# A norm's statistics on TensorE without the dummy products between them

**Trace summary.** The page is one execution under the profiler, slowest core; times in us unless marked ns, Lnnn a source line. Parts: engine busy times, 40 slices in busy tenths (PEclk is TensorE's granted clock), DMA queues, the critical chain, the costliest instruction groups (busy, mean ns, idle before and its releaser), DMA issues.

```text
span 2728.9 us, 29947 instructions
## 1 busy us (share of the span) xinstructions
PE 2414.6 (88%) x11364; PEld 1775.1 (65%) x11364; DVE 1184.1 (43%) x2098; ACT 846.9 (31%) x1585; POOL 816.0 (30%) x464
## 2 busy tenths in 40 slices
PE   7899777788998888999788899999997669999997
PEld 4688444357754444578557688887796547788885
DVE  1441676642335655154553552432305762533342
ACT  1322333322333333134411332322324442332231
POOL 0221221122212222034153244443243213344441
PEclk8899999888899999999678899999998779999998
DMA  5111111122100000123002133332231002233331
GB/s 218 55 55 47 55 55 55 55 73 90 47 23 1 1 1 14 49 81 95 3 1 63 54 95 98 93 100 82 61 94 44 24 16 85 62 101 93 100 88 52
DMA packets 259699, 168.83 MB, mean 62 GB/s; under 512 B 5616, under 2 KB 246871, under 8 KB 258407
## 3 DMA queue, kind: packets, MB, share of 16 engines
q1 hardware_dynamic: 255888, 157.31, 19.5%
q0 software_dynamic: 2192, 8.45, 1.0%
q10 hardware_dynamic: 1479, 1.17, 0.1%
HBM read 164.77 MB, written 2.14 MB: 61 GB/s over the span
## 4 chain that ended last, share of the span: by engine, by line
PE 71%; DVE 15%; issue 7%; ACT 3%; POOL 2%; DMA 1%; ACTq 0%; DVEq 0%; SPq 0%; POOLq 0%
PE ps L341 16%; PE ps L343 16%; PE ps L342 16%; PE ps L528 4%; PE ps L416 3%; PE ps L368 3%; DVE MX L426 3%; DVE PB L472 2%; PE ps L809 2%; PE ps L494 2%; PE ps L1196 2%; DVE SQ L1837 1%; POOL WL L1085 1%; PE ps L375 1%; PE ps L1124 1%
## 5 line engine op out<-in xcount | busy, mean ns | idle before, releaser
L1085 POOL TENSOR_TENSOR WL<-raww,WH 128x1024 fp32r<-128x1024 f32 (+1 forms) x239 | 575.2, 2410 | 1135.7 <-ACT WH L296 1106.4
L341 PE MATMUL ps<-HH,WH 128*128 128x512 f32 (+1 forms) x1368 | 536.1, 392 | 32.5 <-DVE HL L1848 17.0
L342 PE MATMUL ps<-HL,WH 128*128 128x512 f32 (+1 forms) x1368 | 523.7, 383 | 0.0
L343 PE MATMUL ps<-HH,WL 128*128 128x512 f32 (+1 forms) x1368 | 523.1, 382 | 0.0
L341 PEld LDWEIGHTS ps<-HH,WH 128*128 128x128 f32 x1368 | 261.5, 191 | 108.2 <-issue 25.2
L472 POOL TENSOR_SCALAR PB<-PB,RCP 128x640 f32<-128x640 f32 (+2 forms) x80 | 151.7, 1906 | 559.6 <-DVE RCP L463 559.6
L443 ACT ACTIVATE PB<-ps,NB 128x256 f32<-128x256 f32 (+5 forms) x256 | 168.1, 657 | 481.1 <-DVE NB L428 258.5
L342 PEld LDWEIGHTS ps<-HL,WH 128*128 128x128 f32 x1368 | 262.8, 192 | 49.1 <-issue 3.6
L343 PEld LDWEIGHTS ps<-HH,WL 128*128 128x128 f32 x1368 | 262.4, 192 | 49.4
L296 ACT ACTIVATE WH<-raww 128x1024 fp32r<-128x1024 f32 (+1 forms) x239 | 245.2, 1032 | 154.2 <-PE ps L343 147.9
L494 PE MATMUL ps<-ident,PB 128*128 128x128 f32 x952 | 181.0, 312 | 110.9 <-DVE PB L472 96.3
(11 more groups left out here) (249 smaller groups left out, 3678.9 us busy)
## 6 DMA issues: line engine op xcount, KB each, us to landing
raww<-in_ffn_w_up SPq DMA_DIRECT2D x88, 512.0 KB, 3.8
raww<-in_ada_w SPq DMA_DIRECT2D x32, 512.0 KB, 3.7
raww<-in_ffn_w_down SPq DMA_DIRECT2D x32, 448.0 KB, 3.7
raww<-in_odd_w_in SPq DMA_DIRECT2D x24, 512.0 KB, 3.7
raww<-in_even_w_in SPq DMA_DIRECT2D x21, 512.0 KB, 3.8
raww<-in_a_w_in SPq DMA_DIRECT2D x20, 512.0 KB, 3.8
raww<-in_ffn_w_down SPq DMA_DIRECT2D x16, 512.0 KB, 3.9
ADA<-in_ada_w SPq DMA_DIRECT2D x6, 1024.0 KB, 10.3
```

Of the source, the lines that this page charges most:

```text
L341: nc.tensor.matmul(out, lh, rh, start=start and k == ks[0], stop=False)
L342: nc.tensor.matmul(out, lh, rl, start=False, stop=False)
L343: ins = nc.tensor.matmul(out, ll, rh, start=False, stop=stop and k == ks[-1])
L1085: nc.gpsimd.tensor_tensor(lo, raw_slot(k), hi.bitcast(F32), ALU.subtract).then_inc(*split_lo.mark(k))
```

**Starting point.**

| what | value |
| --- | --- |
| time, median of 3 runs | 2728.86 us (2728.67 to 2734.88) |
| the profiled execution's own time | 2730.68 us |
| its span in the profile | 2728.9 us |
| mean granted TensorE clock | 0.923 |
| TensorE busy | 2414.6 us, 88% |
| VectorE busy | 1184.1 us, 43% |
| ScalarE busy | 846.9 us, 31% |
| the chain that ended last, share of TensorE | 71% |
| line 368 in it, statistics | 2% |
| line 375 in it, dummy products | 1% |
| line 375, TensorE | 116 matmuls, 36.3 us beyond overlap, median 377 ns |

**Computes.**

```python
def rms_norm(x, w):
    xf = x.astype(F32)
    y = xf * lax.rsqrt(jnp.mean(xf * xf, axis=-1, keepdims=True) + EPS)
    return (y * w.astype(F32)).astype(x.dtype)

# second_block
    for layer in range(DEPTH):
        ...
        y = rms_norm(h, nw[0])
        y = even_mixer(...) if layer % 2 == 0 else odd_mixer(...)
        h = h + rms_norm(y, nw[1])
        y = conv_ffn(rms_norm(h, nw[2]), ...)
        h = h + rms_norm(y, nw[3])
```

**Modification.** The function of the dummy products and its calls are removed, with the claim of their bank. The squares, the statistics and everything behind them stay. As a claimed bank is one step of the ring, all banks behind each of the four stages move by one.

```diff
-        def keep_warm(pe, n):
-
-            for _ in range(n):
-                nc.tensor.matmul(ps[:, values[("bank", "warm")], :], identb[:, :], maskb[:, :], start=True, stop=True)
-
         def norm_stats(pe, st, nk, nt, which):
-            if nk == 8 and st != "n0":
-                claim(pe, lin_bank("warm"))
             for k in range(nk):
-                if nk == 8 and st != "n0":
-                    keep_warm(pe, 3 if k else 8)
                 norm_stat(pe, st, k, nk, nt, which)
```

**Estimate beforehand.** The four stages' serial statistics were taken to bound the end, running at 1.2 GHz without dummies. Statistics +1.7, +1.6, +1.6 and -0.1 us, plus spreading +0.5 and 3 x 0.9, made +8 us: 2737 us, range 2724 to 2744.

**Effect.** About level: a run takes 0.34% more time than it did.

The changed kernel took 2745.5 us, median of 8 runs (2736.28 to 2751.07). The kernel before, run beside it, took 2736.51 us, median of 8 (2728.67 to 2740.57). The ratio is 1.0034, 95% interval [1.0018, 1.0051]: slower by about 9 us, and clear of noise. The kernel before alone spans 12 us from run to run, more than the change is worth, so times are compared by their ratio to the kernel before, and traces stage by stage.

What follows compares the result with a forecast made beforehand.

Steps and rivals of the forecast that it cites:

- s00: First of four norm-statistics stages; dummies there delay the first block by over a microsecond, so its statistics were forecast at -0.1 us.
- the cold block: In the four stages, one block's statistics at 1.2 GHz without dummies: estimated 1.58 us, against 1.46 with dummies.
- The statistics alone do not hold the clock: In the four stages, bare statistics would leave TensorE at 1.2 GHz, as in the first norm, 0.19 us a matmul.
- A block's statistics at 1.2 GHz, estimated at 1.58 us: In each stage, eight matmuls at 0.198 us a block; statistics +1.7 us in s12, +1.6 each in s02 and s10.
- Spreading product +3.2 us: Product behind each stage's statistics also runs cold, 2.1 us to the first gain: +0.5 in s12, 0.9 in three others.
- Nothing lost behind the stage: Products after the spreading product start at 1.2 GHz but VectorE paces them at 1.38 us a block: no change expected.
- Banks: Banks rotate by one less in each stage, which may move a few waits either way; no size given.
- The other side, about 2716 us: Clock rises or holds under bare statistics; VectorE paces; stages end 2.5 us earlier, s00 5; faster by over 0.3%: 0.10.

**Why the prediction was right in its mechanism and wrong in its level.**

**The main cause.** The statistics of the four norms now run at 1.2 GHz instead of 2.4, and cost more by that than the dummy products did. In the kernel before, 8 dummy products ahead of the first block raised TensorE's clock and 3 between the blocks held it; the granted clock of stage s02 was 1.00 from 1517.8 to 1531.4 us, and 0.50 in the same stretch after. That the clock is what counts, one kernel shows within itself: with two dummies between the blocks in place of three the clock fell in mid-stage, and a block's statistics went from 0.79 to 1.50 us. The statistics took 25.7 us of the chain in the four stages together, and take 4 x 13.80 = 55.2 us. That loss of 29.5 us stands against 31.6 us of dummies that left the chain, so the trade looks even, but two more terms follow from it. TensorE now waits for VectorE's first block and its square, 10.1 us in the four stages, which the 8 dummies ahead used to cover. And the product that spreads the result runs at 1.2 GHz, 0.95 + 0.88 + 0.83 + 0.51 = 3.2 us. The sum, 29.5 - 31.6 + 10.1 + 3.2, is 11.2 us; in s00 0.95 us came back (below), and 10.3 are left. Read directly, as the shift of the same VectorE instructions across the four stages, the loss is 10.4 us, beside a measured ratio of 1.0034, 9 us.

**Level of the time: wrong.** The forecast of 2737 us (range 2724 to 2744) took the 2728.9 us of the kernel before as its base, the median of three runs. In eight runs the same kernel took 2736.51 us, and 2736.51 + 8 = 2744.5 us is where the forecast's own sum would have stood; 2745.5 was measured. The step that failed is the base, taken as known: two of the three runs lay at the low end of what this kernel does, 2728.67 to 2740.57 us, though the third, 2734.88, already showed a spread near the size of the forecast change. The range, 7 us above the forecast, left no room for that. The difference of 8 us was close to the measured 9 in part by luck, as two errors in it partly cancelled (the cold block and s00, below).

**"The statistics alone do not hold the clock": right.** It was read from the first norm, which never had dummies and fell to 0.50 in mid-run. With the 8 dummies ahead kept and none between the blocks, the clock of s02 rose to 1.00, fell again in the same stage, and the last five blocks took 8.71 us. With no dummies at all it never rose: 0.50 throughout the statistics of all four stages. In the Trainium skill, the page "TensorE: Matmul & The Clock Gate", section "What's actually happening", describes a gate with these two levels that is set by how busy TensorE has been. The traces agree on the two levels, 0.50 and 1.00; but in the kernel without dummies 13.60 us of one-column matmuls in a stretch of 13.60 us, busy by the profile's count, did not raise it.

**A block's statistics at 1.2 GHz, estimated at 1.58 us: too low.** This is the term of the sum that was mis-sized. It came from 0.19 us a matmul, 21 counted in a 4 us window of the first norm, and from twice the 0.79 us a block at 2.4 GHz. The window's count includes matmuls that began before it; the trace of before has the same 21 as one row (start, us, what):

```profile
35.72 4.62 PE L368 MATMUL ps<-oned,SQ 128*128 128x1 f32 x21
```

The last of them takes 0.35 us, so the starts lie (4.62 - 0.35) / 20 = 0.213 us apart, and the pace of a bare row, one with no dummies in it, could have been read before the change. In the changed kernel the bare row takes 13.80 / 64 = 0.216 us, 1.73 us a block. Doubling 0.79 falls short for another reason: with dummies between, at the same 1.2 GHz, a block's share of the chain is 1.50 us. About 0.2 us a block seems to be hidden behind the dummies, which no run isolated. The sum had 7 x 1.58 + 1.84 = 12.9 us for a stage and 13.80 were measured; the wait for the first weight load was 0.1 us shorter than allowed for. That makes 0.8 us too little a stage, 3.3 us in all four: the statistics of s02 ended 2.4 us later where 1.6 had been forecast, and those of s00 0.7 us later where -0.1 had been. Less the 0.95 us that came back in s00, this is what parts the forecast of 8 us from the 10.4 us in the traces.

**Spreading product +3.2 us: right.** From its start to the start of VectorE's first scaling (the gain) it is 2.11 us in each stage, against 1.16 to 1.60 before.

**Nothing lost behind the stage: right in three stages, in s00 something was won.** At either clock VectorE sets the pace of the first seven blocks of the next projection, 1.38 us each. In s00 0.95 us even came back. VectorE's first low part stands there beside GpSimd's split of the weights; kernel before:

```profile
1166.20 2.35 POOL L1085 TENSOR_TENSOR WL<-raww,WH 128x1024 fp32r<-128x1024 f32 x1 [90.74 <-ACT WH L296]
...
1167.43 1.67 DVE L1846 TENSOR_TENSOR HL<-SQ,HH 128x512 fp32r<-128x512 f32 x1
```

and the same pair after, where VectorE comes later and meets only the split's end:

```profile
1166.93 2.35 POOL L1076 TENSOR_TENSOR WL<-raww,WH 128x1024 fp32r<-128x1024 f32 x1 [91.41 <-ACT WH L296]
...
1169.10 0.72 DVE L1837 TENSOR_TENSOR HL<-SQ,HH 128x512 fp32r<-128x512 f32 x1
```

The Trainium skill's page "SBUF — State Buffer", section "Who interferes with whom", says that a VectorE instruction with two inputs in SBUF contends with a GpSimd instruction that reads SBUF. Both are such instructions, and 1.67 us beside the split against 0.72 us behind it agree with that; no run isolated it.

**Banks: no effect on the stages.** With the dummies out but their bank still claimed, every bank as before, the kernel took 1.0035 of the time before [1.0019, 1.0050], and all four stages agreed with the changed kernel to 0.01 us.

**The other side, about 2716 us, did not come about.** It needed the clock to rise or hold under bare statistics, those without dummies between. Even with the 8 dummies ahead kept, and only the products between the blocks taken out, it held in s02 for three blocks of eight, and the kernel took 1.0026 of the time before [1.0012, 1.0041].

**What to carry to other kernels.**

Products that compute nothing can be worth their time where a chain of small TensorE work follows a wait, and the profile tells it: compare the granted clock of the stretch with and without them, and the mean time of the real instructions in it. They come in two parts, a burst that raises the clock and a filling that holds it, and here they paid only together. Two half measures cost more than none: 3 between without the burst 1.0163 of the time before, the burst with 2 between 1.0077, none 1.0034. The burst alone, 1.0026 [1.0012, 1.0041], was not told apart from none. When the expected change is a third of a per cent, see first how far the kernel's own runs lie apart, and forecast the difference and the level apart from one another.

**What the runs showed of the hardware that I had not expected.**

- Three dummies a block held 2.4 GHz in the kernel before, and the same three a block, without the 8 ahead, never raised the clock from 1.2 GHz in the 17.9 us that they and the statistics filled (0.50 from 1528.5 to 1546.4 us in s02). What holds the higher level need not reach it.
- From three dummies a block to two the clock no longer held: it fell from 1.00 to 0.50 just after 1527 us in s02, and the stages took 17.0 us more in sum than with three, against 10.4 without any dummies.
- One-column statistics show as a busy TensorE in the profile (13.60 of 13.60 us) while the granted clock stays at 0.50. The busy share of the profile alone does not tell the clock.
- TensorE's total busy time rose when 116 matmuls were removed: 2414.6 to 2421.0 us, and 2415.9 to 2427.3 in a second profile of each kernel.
--------------------------------------------------
Activity: The answer should consist of every line above in which "forms" appears.

Answer to this task:
L1085 POOL TENSOR_TENSOR WL<-raww,WH 128x1024 fp32r<-128x1024 f32 (+1 forms) x239 | 575.2, 2410 | 1135.7 <-ACT WH L296 1106.4
L341 PE MATMUL ps<-HH,WH 128*128 128x512 f32 (+1 forms) x1368 | 536.1, 392 | 32.5 <-DVE HL L1848 17.0
L342 PE MATMUL ps<-HL,WH 128*128 128x512 f32 (+1 forms) x1368 | 523.7, 383 | 0.0
L343 PE MATMUL ps<-HH,WL 128*128 128x512 f32 (+1 forms) x1368 | 523.1, 382 | 0.0
L472 POOL TENSOR_SCALAR PB<-PB,RCP 128x640 f32<-128x640 f32 (+2 forms) x80 | 151.7, 1906 | 559.6 <-DVE RCP L463 559.6
L443 ACT ACTIVATE PB<-ps,NB 128x256 f32<-128x256 f32 (+5 forms) x256 | 168.1, 657 | 481.1 <-DVE NB L428 258.5
L296 ACT ACTIVATE WH<-raww 128x1024 fp32r<-128x1024 f32 (+1 forms) x239 | 245.2, 1032 | 154.2 <-PE ps L343 147.9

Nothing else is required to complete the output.